• To do: Show only those lines of the entries where the string "digit" is found.

• Input data:
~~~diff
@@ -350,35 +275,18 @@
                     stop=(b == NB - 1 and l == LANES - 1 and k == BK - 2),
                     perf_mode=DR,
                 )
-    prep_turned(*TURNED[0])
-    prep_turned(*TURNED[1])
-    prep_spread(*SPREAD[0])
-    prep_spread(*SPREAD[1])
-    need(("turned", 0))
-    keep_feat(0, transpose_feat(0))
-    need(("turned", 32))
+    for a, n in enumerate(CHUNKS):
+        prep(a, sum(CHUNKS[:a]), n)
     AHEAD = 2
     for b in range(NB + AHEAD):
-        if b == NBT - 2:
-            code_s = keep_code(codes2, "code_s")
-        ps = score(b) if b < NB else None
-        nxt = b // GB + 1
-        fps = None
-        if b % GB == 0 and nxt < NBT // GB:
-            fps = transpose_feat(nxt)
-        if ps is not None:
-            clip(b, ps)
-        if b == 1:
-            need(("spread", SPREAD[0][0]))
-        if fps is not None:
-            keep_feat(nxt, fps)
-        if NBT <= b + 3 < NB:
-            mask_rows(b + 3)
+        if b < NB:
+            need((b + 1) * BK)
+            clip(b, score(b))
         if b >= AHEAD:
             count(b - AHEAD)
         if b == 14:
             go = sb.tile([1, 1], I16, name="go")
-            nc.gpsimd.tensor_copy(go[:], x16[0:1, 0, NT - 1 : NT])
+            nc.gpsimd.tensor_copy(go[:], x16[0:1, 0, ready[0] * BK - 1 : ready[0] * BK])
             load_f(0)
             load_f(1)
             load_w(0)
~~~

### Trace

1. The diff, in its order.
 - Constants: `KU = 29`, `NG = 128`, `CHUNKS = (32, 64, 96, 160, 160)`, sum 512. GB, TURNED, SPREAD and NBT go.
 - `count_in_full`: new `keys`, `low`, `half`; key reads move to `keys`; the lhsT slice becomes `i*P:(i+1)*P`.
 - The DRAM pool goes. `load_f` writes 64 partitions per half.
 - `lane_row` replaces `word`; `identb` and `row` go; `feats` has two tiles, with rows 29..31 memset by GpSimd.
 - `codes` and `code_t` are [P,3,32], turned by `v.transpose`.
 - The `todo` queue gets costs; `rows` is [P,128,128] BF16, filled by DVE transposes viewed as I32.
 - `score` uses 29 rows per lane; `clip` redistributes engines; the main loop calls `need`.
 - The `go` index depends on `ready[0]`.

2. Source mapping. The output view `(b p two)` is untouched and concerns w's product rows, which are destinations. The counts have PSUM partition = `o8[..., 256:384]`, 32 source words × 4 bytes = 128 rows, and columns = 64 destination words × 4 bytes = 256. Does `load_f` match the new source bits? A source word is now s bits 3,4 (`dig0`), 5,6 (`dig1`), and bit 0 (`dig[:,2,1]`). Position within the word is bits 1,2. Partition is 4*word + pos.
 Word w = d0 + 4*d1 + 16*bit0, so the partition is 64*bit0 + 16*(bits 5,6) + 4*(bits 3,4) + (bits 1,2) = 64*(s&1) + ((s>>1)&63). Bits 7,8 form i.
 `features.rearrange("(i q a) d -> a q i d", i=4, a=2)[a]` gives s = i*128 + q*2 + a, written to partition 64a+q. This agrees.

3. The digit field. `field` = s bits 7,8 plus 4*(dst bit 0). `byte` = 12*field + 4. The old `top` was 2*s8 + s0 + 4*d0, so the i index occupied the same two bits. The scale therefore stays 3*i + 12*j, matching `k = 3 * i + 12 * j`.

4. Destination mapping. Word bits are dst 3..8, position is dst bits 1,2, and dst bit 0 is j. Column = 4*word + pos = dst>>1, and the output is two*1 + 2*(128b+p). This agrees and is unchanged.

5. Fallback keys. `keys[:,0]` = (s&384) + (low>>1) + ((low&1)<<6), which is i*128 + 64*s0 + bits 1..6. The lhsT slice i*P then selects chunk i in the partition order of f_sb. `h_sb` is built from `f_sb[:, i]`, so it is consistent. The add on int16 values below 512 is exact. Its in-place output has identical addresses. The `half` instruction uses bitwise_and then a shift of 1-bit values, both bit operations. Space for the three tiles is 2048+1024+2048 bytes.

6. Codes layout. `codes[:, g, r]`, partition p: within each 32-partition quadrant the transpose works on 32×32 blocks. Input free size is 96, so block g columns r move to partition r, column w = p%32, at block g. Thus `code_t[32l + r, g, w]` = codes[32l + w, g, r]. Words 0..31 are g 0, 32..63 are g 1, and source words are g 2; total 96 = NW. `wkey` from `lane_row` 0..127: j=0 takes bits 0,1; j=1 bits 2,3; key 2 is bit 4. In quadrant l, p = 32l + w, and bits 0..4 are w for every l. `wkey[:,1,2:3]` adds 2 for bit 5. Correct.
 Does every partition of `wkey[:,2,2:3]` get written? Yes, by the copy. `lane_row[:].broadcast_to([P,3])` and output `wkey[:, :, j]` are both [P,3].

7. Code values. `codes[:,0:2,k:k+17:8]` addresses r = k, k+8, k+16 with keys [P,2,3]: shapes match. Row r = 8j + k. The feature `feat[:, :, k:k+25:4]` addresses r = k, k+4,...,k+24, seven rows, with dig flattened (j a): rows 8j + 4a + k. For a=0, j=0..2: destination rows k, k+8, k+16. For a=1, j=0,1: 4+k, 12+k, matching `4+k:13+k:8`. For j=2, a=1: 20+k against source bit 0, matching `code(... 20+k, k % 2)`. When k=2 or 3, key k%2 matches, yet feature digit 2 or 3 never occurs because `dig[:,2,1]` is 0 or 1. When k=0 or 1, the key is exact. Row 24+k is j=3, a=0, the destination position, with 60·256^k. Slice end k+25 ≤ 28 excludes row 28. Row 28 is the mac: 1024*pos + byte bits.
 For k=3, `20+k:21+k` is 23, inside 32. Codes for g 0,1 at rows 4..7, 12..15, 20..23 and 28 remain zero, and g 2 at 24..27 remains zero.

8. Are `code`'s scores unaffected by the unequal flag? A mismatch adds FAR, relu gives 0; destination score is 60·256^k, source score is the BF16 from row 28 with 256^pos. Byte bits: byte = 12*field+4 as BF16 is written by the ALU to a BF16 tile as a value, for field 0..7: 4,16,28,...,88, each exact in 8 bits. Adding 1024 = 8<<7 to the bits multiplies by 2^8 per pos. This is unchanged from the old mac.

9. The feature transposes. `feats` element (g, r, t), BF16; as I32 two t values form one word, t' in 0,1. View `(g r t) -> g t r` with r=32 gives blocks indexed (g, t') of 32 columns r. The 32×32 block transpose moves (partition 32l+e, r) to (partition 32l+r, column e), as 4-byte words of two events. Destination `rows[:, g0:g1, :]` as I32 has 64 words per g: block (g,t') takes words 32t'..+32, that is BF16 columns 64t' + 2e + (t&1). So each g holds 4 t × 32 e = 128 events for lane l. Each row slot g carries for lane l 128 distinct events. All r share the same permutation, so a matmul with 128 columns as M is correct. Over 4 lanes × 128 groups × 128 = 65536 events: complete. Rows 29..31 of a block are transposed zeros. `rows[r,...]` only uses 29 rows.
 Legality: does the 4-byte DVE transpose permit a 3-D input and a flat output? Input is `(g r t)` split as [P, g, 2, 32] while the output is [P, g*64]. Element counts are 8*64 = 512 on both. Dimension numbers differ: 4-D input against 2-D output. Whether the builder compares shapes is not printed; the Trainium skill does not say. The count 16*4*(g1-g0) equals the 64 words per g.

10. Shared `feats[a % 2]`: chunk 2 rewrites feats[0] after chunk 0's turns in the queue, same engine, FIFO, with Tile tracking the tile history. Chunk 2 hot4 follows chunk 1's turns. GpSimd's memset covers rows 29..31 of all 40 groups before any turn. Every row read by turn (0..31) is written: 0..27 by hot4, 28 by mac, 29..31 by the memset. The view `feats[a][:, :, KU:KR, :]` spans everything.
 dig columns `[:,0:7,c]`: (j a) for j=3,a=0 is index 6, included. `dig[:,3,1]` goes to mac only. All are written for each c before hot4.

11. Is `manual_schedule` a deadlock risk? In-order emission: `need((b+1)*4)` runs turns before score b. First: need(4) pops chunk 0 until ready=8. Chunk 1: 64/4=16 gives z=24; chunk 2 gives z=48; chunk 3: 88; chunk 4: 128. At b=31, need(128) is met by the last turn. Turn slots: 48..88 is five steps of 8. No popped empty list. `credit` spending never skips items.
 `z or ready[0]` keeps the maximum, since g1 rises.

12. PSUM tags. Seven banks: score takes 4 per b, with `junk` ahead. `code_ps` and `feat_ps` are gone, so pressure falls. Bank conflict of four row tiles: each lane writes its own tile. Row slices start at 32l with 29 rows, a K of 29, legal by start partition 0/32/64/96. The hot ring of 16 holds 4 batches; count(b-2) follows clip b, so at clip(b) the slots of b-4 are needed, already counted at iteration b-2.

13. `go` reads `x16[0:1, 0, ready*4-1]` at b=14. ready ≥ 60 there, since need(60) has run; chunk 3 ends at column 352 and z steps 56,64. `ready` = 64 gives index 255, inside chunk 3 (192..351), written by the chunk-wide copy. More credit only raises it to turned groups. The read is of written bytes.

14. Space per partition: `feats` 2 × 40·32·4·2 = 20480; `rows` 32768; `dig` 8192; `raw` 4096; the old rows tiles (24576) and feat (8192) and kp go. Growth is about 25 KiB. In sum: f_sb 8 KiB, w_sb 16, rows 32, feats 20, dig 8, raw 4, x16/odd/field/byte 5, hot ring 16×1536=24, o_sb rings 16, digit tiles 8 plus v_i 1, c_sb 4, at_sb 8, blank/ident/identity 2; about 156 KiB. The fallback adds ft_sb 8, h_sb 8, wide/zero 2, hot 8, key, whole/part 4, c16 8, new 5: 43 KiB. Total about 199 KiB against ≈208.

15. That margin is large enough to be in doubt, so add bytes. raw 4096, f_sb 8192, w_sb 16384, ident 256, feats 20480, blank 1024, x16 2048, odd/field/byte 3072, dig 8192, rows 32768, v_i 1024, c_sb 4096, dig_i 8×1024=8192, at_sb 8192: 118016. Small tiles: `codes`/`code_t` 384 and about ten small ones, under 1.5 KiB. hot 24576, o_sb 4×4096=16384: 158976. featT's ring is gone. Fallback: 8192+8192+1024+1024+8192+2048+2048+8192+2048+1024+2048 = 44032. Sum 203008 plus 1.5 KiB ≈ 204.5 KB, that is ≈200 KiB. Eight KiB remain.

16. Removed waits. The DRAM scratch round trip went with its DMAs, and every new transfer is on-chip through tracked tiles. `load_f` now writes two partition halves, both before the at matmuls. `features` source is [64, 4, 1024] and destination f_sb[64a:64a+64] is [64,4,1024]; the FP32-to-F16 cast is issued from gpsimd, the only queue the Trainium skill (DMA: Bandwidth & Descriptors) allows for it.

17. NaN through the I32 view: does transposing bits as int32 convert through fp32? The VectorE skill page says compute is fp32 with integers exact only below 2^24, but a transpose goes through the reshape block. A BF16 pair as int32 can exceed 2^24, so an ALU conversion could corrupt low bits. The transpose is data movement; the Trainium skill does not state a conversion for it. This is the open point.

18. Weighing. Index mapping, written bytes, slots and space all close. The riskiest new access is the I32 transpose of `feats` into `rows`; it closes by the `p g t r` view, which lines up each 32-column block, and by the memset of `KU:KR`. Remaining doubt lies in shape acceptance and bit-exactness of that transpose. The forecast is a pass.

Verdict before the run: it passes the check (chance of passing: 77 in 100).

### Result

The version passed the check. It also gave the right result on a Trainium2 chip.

• Solution to this task:
3. The digit field. `field` = s bits 7,8 plus 4*(dst bit 0). `byte` = 12*field + 4. The old `top` was 2*s8 + s0 + 4*d0, so the i index occupied the same two bits. The scale therefore stays 3*i + 12*j, matching `k = 3 * i + 12 * j`.
7. Code values. `codes[:,0:2,k:k+17:8]` addresses r = k, k+8, k+16 with keys [P,2,3]: shapes match. Row r = 8j + k. The feature `feat[:, :, k:k+25:4]` addresses r = k, k+4,...,k+24, seven rows, with dig flattened (j a): rows 8j + 4a + k. For a=0, j=0..2: destination rows k, k+8, k+16. For a=1, j=0,1: 4+k, 12+k, matching `4+k:13+k:8`. For j=2, a=1: 20+k against source bit 0, matching `code(... 20+k, k % 2)`. When k=2 or 3, key k%2 matches, yet feature digit 2 or 3 never occurs because `dig[:,2,1]` is 0 or 1. When k=0 or 1, the key is exact. Row 24+k is j=3, a=0, the destination position, with 60·256^k. Slice end k+25 ≤ 28 excludes row 28. Row 28 is the mac: 1024*pos + byte bits.
14. Space per partition: `feats` 2 × 40·32·4·2 = 20480; `rows` 32768; `dig` 8192; `raw` 4096; the old rows tiles (24576) and feat (8192) and kp go. Growth is about 25 KiB. In sum: f_sb 8 KiB, w_sb 16, rows 32, feats 20, dig 8, raw 4, x16/odd/field/byte 5, hot ring 16×1536=24, o_sb rings 16, digit tiles 8 plus v_i 1, c_sb 4, at_sb 8, blank/ident/identity 2; about 156 KiB. The fallback adds ft_sb 8, h_sb 8, wide/zero 2, hot 8, key, whole/part 4, c16 8, new 5: 43 KiB. Total about 199 KiB against ≈208.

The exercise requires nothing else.